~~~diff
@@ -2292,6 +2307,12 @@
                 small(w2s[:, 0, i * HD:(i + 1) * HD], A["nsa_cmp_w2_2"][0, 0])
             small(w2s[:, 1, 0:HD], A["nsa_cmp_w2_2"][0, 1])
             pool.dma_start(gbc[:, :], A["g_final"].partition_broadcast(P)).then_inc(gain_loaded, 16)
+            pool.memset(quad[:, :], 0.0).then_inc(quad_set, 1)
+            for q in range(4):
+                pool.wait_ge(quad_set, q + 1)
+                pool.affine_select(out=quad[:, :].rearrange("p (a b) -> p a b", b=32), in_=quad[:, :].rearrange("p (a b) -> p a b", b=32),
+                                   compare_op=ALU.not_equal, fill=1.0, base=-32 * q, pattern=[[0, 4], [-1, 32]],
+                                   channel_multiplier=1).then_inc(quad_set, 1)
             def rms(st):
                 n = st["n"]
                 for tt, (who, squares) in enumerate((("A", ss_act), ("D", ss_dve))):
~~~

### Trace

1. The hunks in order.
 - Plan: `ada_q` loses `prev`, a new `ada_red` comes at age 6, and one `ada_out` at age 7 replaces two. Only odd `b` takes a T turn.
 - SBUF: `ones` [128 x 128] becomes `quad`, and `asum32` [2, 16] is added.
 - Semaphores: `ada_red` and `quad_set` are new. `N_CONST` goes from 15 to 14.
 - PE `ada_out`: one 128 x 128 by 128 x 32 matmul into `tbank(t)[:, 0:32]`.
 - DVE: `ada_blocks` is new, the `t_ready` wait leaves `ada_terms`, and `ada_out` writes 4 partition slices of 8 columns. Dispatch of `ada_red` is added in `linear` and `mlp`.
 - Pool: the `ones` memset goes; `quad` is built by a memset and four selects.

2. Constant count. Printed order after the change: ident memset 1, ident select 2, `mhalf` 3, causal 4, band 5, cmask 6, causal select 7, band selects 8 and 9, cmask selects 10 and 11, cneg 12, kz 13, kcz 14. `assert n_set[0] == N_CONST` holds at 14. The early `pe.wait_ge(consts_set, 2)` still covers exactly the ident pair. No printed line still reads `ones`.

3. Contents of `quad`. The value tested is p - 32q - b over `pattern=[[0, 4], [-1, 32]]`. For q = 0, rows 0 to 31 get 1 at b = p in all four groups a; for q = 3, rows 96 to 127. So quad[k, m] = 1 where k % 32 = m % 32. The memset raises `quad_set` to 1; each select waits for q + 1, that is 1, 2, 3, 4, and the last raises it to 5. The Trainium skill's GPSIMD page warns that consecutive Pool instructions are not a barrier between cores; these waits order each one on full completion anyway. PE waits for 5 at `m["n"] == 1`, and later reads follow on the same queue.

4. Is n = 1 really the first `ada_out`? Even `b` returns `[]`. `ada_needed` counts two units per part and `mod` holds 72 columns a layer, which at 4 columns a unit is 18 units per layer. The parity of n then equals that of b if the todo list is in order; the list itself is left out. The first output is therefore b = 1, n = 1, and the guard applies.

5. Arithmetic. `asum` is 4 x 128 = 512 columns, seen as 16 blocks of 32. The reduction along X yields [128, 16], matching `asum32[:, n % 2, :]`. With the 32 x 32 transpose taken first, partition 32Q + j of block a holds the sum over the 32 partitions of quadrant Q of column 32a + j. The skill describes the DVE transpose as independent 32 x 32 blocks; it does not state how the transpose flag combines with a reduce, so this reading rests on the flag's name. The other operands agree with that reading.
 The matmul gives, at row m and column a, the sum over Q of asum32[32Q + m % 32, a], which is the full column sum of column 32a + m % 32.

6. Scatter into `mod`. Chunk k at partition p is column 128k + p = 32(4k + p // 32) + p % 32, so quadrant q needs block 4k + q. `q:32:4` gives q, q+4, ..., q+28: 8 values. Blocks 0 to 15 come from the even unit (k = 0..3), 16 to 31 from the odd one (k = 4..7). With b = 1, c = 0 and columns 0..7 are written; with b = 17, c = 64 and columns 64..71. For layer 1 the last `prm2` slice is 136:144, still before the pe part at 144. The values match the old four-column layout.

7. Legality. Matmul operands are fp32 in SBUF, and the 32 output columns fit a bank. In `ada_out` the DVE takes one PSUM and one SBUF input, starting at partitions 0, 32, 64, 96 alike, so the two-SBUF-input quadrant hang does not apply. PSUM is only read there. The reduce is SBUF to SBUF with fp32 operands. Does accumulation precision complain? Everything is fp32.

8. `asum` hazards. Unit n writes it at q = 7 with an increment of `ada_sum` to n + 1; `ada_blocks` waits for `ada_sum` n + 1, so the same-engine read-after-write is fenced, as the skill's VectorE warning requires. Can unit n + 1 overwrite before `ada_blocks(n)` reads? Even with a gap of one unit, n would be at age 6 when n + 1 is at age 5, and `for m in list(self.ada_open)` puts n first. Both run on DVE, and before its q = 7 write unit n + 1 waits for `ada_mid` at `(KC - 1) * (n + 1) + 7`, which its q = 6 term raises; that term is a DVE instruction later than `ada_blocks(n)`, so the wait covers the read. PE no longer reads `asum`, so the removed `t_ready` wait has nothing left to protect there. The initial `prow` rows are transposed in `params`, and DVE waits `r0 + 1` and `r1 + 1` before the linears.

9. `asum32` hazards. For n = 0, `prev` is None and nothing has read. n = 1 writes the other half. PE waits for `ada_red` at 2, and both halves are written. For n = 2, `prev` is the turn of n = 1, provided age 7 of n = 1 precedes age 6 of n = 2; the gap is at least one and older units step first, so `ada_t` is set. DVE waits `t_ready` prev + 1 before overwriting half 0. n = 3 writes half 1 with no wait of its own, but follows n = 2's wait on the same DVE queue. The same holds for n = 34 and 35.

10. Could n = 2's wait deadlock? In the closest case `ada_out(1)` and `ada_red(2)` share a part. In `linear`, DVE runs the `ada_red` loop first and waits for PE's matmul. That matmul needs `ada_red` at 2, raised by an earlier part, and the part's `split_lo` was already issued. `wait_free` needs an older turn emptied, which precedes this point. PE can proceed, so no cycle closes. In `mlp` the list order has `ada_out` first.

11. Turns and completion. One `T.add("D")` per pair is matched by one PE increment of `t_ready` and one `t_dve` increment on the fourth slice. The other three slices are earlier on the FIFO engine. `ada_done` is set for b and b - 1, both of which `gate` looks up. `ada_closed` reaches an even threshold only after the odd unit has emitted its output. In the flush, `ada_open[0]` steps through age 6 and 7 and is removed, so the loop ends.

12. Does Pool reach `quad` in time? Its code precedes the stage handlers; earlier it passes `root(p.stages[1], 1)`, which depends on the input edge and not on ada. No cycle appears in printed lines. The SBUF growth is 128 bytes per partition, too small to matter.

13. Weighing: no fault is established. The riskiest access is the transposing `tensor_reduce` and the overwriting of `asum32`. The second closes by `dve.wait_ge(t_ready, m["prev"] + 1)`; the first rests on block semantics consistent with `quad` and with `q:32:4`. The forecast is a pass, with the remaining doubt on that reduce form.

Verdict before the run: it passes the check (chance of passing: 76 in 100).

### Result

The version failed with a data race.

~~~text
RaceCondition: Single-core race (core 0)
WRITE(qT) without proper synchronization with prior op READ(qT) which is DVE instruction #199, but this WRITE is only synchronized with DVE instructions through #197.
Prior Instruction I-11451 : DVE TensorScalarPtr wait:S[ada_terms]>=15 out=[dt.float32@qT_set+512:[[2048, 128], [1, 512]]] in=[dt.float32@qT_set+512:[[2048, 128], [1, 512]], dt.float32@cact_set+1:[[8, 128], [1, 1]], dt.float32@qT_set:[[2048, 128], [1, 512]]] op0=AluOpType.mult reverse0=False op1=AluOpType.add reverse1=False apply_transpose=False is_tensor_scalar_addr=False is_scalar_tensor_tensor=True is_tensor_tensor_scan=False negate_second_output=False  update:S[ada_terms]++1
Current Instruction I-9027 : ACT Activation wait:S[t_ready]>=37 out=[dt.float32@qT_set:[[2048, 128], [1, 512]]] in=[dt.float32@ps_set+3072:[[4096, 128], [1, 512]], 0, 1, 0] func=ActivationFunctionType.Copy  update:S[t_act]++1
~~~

------

> TASK DIRECTIONS: Your job is to print exactly the lines that run from the top of the entries through the line with "16] is added.", and no others.

> PROBLEM SOLUTION:
~~~diff
@@ -2292,6 +2307,12 @@
                 small(w2s[:, 0, i * HD:(i + 1) * HD], A["nsa_cmp_w2_2"][0, 0])
             small(w2s[:, 1, 0:HD], A["nsa_cmp_w2_2"][0, 1])
             pool.dma_start(gbc[:, :], A["g_final"].partition_broadcast(P)).then_inc(gain_loaded, 16)
+            pool.memset(quad[:, :], 0.0).then_inc(quad_set, 1)
+            for q in range(4):
+                pool.wait_ge(quad_set, q + 1)
+                pool.affine_select(out=quad[:, :].rearrange("p (a b) -> p a b", b=32), in_=quad[:, :].rearrange("p (a b) -> p a b", b=32),
+                                   compare_op=ALU.not_equal, fill=1.0, base=-32 * q, pattern=[[0, 4], [-1, 32]],
+                                   channel_multiplier=1).then_inc(quad_set, 1)
             def rms(st):
                 n = st["n"]
                 for tt, (who, squares) in enumerate((("A", ss_act), ("D", ss_dve))):
~~~

### Trace

1. The hunks in order.
 - Plan: `ada_q` loses `prev`, a new `ada_red` comes at age 6, and one `ada_out` at age 7 replaces two. Only odd `b` takes a T turn.
 - SBUF: `ones` [128 x 128] becomes `quad`, and `asum32` [2, 16] is added.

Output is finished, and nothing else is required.